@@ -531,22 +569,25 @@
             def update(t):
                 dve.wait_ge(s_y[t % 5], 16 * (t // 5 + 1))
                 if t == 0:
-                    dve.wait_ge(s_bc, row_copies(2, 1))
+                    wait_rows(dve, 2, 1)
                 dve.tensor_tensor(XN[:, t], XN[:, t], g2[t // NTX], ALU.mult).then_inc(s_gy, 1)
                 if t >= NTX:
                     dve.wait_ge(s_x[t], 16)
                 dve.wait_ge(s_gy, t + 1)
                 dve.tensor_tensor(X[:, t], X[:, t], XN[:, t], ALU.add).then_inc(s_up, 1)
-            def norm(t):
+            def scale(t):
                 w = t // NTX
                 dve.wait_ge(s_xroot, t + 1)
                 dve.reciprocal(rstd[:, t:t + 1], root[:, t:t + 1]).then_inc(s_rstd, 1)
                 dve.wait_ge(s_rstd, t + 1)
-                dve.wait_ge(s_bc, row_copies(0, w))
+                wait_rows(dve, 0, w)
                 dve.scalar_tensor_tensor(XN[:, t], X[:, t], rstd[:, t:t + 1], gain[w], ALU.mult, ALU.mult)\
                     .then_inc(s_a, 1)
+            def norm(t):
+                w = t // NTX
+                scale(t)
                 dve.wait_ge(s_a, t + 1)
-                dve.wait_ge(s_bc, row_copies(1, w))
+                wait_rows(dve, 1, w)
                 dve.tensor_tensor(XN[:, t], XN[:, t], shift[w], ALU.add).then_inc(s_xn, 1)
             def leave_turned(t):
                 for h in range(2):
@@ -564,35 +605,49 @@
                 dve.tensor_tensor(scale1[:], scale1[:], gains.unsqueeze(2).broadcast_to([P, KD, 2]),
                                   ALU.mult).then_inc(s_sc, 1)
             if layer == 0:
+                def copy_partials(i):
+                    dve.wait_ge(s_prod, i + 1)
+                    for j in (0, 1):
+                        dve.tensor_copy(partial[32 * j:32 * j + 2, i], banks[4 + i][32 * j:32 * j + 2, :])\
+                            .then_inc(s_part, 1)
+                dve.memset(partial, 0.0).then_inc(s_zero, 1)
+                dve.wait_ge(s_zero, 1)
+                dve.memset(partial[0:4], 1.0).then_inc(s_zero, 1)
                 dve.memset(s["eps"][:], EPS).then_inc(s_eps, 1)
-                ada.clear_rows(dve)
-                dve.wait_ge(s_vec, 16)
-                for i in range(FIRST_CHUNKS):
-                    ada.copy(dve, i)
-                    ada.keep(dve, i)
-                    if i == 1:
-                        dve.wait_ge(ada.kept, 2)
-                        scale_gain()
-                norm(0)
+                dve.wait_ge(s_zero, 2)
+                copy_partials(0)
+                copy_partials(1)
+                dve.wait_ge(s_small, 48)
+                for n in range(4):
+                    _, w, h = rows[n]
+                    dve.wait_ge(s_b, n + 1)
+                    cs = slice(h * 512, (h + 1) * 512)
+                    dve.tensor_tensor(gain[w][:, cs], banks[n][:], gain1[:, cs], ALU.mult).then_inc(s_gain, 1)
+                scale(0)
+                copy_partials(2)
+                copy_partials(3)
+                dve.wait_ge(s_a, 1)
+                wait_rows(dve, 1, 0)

......

* Task requirements: Repeat the whole listing word for word.

* Response to this exercise:
@@ -531,22 +569,25 @@
             def update(t):
                 dve.wait_ge(s_y[t % 5], 16 * (t // 5 + 1))
                 if t == 0:
-                    dve.wait_ge(s_bc, row_copies(2, 1))
+                    wait_rows(dve, 2, 1)
                 dve.tensor_tensor(XN[:, t], XN[:, t], g2[t // NTX], ALU.mult).then_inc(s_gy, 1)
                 if t >= NTX:
                     dve.wait_ge(s_x[t], 16)
                 dve.wait_ge(s_gy, t + 1)
                 dve.tensor_tensor(X[:, t], X[:, t], XN[:, t], ALU.add).then_inc(s_up, 1)
-            def norm(t):
+            def scale(t):
                 w = t // NTX
                 dve.wait_ge(s_xroot, t + 1)
                 dve.reciprocal(rstd[:, t:t + 1], root[:, t:t + 1]).then_inc(s_rstd, 1)
                 dve.wait_ge(s_rstd, t + 1)
-                dve.wait_ge(s_bc, row_copies(0, w))
+                wait_rows(dve, 0, w)
                 dve.scalar_tensor_tensor(XN[:, t], X[:, t], rstd[:, t:t + 1], gain[w], ALU.mult, ALU.mult)\
                     .then_inc(s_a, 1)
+            def norm(t):
+                w = t // NTX
+                scale(t)
                 dve.wait_ge(s_a, t + 1)
-                dve.wait_ge(s_bc, row_copies(1, w))
+                wait_rows(dve, 1, w)
                 dve.tensor_tensor(XN[:, t], XN[:, t], shift[w], ALU.add).then_inc(s_xn, 1)
             def leave_turned(t):
                 for h in range(2):
@@ -564,35 +605,49 @@
                 dve.tensor_tensor(scale1[:], scale1[:], gains.unsqueeze(2).broadcast_to([P, KD, 2]),
                                   ALU.mult).then_inc(s_sc, 1)
             if layer == 0:
+                def copy_partials(i):
+                    dve.wait_ge(s_prod, i + 1)
+                    for j in (0, 1):
+                        dve.tensor_copy(partial[32 * j:32 * j + 2, i], banks[4 + i][32 * j:32 * j + 2, :])\
+                            .then_inc(s_part, 1)
+                dve.memset(partial, 0.0).then_inc(s_zero, 1)
+                dve.wait_ge(s_zero, 1)
+                dve.memset(partial[0:4], 1.0).then_inc(s_zero, 1)
                 dve.memset(s["eps"][:], EPS).then_inc(s_eps, 1)
-                ada.clear_rows(dve)
-                dve.wait_ge(s_vec, 16)
-                for i in range(FIRST_CHUNKS):
-                    ada.copy(dve, i)
-                    ada.keep(dve, i)
-                    if i == 1:
-                        dve.wait_ge(ada.kept, 2)
-                        scale_gain()
-                norm(0)
+                dve.wait_ge(s_zero, 2)
+                copy_partials(0)
+                copy_partials(1)
+                dve.wait_ge(s_small, 48)
+                for n in range(4):
+                    _, w, h = rows[n]
+                    dve.wait_ge(s_b, n + 1)
+                    cs = slice(h * 512, (h + 1) * 512)
+                    dve.tensor_tensor(gain[w][:, cs], banks[n][:], gain1[:, cs], ALU.mult).then_inc(s_gain, 1)
+                scale(0)
+                copy_partials(2)
+                copy_partials(3)
+                dve.wait_ge(s_a, 1)
+                wait_rows(dve, 1, 0)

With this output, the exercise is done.